Your instructions — Pull every line holding the word "False" out of the data and copy it.

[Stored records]
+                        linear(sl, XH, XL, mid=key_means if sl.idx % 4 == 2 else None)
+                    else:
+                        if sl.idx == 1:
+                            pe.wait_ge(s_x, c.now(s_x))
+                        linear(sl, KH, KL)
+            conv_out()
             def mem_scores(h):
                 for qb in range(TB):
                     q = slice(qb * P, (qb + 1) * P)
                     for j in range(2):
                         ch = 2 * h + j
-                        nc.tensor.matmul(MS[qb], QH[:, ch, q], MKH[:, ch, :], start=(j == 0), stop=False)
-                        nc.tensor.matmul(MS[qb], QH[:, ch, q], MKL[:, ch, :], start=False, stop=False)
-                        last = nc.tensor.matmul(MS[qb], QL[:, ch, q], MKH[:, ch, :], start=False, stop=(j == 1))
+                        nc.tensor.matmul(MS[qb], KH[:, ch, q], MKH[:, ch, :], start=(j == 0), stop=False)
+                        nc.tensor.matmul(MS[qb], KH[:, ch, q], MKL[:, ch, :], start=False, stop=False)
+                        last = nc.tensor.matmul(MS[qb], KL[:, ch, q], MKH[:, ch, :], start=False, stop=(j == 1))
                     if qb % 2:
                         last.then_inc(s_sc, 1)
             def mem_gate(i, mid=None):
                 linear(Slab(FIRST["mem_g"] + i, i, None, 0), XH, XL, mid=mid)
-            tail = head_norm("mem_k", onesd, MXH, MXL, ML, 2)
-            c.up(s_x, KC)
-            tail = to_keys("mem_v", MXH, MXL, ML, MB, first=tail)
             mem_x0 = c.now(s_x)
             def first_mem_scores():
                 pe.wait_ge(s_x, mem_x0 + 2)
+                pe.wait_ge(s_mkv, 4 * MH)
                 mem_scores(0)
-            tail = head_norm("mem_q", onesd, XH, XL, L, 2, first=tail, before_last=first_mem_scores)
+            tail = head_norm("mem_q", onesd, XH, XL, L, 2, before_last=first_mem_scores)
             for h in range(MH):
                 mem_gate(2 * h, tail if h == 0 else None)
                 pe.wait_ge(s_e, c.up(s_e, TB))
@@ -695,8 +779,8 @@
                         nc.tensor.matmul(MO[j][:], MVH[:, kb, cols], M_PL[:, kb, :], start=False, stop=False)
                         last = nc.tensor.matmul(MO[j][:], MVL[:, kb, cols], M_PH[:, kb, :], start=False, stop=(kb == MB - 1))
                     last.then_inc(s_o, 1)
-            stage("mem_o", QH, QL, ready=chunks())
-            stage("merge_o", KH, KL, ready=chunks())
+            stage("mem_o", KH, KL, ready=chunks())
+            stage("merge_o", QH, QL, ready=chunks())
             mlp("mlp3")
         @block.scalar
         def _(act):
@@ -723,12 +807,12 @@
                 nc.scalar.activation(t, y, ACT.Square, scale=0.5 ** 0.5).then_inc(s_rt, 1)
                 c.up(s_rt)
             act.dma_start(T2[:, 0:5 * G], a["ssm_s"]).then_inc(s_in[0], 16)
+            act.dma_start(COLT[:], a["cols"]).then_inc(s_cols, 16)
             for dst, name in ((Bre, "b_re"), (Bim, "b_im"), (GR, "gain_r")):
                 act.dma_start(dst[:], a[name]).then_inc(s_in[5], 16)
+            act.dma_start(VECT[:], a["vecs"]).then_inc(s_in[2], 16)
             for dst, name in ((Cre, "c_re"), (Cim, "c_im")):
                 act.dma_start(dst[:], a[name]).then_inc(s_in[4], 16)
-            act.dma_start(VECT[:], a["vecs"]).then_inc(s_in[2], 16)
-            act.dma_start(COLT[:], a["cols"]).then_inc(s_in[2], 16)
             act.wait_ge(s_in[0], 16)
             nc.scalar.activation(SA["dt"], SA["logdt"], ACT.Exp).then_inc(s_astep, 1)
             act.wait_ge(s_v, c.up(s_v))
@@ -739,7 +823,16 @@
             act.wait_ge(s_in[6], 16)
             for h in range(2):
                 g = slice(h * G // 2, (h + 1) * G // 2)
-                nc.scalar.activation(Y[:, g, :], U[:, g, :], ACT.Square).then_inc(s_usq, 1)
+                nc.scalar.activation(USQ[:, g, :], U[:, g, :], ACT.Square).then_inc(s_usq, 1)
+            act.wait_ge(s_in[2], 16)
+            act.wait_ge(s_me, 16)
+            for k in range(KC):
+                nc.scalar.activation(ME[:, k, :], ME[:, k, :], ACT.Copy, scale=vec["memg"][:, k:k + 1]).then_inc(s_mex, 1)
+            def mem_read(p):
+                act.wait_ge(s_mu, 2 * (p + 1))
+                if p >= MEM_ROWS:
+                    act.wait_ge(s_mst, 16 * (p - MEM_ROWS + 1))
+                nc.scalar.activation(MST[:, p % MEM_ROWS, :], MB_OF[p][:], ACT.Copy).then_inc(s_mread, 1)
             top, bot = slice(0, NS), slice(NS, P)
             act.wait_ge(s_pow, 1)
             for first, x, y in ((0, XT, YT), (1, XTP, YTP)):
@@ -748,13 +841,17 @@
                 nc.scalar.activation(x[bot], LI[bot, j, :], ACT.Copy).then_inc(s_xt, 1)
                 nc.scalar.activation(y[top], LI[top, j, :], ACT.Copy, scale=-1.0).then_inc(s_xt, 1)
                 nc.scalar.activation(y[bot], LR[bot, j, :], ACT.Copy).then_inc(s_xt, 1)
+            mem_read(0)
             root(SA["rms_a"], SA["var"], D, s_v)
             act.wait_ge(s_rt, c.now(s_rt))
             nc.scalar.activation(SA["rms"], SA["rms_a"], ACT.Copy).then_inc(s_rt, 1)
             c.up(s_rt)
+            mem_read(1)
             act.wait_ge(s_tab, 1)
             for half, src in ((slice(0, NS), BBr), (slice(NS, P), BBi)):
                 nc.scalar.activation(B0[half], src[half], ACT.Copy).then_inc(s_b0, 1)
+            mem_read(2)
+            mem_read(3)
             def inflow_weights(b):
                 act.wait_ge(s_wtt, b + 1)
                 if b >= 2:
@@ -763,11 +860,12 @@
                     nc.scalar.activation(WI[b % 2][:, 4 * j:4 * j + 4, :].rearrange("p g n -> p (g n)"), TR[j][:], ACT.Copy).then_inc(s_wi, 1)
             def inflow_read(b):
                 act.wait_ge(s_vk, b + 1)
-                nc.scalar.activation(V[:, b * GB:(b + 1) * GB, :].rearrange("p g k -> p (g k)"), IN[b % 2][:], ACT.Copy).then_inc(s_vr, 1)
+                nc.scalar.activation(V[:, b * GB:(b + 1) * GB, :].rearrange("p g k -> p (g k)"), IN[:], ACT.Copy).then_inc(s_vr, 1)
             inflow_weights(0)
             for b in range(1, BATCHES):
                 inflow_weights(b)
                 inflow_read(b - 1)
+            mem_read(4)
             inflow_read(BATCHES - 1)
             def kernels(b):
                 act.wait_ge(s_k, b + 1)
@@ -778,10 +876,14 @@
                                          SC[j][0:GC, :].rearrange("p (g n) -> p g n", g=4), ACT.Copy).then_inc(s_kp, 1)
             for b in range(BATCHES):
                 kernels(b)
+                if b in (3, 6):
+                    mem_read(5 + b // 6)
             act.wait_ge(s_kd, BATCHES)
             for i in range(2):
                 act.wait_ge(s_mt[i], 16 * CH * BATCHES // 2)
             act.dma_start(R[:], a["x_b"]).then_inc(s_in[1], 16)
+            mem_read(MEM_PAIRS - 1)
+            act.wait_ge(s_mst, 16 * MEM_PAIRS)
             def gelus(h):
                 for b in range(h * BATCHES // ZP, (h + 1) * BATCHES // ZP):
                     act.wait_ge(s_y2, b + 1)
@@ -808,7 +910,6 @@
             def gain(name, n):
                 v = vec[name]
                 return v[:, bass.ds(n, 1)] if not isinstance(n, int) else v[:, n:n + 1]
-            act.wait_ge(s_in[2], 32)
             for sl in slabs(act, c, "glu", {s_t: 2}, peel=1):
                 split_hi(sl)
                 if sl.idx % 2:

Answer area —
-                        nc.tensor.matmul(MS[qb], QH[:, ch, q], MKH[:, ch, :], start=(j == 0), stop=False)
-                        nc.tensor.matmul(MS[qb], QH[:, ch, q], MKL[:, ch, :], start=False, stop=False)
-                        last = nc.tensor.matmul(MS[qb], QL[:, ch, q], MKH[:, ch, :], start=False, stop=(j == 1))
+                        nc.tensor.matmul(MS[qb], KH[:, ch, q], MKH[:, ch, :], start=(j == 0), stop=False)
+                        nc.tensor.matmul(MS[qb], KH[:, ch, q], MKL[:, ch, :], start=False, stop=False)
+                        last = nc.tensor.matmul(MS[qb], KL[:, ch, q], MKH[:, ch, :], start=False, stop=(j == 1))
                         nc.tensor.matmul(MO[j][:], MVH[:, kb, cols], M_PL[:, kb, :], start=False, stop=False)
                         last = nc.tensor.matmul(MO[j][:], MVL[:, kb, cols], M_PH[:, kb, :], start=False, stop=(kb == MB - 1))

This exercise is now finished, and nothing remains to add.